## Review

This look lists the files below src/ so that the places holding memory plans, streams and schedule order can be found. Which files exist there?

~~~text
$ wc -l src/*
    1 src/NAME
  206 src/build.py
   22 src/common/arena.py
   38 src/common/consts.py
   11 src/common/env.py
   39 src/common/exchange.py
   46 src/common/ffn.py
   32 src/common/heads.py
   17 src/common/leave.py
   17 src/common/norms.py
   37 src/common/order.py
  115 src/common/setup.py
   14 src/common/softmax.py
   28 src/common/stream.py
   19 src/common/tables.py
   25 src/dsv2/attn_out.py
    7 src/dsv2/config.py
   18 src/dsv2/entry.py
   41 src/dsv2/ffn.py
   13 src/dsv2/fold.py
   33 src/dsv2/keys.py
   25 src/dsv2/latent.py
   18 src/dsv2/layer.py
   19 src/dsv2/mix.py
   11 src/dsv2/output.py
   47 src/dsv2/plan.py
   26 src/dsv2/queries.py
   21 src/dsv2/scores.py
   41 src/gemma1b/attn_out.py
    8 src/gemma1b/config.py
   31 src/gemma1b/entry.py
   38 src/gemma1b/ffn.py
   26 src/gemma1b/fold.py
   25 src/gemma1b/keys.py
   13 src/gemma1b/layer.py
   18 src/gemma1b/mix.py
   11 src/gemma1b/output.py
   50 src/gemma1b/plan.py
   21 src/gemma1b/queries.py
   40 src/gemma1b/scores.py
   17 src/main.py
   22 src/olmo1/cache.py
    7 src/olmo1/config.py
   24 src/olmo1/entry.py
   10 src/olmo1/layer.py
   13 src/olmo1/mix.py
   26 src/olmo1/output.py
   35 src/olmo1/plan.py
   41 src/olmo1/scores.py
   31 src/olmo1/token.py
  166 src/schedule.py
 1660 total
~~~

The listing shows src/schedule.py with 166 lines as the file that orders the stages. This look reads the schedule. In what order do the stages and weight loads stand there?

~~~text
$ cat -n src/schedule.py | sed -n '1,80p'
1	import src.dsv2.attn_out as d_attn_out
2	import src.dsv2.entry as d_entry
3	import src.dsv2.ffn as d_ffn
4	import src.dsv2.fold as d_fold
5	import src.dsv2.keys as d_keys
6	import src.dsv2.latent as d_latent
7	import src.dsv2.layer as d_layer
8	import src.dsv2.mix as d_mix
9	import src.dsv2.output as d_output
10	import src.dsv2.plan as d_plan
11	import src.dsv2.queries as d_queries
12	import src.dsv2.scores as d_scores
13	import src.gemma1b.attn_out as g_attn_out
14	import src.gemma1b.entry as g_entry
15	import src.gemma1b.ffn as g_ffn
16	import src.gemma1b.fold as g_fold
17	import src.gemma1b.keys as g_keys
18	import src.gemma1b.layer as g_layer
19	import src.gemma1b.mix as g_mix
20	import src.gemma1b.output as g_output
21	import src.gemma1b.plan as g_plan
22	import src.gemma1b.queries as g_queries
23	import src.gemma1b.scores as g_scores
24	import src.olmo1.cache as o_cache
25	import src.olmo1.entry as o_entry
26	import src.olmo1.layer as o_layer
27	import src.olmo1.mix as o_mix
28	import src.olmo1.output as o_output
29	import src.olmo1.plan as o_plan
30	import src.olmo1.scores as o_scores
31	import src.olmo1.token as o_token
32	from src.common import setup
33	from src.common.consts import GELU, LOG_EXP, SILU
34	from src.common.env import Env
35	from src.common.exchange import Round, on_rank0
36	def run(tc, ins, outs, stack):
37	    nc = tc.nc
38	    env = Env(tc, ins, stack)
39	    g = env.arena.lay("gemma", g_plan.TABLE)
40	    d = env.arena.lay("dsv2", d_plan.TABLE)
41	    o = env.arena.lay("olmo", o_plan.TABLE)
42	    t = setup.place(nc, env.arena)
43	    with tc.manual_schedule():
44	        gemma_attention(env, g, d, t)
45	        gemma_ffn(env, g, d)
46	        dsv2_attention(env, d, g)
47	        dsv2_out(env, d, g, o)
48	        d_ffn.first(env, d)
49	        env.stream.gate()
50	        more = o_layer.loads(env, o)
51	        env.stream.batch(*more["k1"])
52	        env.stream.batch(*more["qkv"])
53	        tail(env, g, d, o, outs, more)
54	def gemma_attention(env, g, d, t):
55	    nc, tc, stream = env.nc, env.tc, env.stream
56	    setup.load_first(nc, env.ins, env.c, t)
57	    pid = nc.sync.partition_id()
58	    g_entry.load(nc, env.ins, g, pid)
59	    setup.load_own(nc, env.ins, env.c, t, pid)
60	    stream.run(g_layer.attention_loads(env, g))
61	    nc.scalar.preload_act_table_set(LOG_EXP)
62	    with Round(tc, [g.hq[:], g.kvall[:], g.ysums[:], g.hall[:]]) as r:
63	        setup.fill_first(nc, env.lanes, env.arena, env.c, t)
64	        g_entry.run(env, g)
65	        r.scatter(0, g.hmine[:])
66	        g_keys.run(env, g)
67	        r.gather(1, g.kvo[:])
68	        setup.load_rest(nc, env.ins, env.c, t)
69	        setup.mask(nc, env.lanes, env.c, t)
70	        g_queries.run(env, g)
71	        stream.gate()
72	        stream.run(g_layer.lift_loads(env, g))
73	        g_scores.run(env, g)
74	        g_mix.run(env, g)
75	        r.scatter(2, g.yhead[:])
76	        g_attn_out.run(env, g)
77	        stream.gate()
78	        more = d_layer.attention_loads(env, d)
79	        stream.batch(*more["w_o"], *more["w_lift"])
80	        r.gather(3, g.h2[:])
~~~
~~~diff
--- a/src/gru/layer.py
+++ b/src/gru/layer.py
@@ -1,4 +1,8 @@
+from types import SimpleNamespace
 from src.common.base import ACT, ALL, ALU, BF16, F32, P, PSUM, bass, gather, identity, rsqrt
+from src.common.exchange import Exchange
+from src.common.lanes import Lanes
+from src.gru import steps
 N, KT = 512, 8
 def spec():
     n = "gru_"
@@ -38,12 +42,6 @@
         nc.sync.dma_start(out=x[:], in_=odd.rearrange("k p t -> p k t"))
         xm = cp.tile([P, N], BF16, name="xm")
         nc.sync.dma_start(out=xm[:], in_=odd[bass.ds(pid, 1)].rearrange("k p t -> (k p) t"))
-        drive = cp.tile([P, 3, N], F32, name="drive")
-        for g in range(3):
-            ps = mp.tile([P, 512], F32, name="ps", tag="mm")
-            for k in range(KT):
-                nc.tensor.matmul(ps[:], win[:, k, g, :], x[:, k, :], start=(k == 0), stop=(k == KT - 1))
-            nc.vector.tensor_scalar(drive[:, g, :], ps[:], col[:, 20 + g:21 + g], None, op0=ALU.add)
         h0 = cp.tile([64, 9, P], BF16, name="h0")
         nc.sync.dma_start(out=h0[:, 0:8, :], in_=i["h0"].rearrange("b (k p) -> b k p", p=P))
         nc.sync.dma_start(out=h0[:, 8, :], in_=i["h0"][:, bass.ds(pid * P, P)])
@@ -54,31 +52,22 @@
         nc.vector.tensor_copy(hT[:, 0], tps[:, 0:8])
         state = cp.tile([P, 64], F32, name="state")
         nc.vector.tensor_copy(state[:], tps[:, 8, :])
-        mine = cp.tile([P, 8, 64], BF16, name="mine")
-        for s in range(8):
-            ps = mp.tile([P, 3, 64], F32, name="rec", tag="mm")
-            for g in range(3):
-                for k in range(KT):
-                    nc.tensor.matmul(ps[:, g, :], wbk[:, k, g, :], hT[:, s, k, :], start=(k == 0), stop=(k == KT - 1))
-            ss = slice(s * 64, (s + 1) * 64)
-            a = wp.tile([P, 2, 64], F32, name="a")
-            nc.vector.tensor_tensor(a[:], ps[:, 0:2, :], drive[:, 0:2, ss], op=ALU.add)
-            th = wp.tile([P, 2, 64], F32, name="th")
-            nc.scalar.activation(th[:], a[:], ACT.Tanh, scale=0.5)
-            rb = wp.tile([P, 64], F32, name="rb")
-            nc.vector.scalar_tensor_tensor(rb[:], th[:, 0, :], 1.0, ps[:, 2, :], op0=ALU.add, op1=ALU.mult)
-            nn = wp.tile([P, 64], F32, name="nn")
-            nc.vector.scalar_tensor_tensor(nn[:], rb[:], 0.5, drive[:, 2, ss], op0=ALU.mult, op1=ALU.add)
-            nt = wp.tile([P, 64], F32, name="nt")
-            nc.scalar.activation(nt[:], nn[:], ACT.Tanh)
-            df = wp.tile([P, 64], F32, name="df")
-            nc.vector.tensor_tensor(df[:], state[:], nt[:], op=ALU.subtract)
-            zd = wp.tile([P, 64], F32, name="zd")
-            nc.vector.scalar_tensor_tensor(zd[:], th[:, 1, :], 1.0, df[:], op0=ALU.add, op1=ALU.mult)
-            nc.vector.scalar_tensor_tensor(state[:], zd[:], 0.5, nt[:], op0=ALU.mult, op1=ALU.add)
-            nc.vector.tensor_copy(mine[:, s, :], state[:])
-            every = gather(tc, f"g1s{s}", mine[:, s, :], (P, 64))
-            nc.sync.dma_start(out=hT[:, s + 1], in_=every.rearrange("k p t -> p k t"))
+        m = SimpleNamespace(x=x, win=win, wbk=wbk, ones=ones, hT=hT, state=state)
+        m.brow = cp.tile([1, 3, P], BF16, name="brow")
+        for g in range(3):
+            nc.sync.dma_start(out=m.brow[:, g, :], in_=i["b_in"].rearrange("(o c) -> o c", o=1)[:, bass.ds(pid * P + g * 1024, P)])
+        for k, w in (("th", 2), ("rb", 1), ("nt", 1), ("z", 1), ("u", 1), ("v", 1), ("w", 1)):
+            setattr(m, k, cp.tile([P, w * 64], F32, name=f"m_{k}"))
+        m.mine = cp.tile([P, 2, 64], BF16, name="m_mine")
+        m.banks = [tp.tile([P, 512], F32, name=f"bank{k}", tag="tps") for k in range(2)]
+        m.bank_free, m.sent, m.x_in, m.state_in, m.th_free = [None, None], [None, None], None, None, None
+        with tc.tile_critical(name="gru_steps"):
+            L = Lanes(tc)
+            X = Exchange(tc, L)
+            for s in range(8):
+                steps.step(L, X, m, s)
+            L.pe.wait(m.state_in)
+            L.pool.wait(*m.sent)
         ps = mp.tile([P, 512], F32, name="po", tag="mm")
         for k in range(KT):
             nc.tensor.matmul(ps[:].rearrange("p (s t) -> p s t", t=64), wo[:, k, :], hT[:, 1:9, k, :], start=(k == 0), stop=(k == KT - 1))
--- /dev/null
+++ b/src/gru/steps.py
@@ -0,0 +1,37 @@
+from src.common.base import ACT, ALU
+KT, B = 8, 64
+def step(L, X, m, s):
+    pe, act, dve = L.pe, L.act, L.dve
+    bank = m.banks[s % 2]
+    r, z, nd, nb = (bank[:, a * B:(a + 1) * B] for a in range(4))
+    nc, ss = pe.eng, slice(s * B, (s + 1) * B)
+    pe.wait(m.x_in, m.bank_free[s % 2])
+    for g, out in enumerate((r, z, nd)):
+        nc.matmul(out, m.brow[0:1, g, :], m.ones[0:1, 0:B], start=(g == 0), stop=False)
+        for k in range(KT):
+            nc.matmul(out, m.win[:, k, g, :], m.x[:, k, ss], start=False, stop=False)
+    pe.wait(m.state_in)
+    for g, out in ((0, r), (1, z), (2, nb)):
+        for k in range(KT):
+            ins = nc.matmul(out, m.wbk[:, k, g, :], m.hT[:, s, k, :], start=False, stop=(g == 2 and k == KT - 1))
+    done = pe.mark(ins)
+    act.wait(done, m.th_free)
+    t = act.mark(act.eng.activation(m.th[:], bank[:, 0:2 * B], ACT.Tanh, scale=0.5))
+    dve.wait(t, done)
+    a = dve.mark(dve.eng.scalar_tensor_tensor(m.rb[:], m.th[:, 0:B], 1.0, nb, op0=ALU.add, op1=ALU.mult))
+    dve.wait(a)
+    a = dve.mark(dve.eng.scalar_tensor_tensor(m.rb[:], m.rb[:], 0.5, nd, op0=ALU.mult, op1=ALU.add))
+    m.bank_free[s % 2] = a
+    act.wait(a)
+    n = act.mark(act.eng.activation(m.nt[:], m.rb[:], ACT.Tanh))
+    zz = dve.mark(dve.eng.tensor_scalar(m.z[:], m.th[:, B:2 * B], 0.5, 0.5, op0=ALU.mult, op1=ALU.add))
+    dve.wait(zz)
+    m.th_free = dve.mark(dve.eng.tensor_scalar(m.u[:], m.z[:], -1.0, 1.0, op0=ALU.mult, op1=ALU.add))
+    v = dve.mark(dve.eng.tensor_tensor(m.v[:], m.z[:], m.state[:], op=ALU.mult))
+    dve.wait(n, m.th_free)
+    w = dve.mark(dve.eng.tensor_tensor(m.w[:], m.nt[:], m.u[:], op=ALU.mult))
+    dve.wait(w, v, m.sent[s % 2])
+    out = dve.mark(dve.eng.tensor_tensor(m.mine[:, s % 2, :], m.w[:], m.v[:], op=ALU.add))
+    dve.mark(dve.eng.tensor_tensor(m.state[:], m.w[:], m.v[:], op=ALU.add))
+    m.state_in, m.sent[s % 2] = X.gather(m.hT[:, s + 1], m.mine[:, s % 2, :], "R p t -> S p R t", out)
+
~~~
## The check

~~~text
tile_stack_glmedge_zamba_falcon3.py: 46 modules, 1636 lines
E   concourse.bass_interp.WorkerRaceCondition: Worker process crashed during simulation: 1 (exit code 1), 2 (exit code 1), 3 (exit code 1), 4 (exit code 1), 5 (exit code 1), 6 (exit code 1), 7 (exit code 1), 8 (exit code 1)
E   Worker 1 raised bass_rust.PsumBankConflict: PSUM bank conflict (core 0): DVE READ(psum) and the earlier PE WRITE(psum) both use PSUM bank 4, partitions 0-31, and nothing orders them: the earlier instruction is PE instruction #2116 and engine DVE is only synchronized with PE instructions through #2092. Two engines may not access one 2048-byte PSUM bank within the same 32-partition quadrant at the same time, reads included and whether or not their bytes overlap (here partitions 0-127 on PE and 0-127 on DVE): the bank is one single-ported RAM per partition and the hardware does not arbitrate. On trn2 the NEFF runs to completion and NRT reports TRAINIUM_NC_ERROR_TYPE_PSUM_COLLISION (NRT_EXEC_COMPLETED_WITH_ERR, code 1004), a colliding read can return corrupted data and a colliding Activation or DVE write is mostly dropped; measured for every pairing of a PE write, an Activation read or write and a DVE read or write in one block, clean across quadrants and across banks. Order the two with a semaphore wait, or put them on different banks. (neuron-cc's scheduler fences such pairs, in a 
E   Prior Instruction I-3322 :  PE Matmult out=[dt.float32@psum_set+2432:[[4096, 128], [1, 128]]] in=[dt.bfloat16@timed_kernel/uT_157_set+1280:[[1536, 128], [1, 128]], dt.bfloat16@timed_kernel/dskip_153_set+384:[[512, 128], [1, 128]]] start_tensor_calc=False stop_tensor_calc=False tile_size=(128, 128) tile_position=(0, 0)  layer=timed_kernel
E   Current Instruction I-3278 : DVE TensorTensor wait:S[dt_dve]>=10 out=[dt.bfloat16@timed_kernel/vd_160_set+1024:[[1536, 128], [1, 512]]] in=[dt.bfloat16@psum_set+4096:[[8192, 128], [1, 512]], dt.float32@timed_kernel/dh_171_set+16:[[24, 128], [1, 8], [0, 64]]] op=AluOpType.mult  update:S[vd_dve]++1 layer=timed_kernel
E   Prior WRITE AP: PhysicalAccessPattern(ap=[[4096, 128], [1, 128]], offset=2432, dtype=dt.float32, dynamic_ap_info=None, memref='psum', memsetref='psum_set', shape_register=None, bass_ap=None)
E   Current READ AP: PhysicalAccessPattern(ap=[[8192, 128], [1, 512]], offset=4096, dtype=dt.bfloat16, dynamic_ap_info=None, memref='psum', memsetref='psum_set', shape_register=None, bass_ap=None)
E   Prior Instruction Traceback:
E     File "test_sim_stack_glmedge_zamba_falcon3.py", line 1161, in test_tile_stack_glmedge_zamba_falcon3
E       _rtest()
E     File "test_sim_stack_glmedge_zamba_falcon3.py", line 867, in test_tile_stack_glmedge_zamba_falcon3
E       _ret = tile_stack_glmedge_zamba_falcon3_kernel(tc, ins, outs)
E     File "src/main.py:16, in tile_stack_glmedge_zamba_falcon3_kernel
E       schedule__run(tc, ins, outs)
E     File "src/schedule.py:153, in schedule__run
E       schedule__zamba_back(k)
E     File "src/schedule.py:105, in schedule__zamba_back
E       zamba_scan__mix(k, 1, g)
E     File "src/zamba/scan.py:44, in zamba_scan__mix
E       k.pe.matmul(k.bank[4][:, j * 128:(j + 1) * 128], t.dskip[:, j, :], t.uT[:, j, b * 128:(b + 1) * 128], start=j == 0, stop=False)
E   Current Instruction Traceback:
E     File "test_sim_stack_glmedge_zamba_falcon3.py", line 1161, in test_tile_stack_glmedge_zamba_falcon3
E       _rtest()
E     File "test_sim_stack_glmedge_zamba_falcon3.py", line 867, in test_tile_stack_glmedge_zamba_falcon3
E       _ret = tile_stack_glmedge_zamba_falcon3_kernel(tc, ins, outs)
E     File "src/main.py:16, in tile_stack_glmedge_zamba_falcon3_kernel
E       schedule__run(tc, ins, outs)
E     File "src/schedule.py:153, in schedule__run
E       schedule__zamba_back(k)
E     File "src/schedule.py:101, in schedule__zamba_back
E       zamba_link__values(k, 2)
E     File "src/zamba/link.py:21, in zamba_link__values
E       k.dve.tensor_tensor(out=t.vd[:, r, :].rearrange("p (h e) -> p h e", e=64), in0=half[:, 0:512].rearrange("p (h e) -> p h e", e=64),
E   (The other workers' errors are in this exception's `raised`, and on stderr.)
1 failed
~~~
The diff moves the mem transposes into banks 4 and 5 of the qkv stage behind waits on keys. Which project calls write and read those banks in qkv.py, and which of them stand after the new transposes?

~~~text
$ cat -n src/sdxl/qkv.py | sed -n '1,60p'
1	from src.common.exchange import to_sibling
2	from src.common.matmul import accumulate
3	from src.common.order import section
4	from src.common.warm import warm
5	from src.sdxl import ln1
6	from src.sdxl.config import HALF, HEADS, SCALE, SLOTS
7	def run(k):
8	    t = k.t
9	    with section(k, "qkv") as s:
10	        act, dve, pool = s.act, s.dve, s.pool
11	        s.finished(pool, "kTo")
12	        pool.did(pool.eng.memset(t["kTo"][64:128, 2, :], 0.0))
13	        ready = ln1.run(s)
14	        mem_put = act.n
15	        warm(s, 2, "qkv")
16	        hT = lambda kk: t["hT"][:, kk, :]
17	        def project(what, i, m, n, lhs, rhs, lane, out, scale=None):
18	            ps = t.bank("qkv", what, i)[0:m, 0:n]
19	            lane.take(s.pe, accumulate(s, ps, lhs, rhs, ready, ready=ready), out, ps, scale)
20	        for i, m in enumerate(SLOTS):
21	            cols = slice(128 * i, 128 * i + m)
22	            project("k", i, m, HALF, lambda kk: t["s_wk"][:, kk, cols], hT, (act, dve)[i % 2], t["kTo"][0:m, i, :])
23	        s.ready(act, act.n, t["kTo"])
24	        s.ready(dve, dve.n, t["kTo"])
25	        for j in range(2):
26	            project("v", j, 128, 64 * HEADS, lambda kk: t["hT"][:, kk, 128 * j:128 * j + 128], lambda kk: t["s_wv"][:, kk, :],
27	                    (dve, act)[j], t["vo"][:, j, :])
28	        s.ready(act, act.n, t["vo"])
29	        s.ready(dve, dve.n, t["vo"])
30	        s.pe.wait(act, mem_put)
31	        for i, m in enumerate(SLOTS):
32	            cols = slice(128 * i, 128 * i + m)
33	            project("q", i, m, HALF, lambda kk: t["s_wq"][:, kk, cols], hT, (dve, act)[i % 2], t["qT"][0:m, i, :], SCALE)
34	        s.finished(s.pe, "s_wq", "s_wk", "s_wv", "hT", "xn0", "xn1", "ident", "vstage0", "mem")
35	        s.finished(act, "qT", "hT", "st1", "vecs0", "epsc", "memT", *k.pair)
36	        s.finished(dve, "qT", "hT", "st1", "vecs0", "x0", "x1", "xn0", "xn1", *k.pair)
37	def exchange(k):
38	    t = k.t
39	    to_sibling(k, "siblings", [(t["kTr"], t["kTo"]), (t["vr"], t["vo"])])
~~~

════════════════════

Assignment >> Count the lines above that contain the word "SimpleNamespace", and give only that number.

Answer for the task >> 2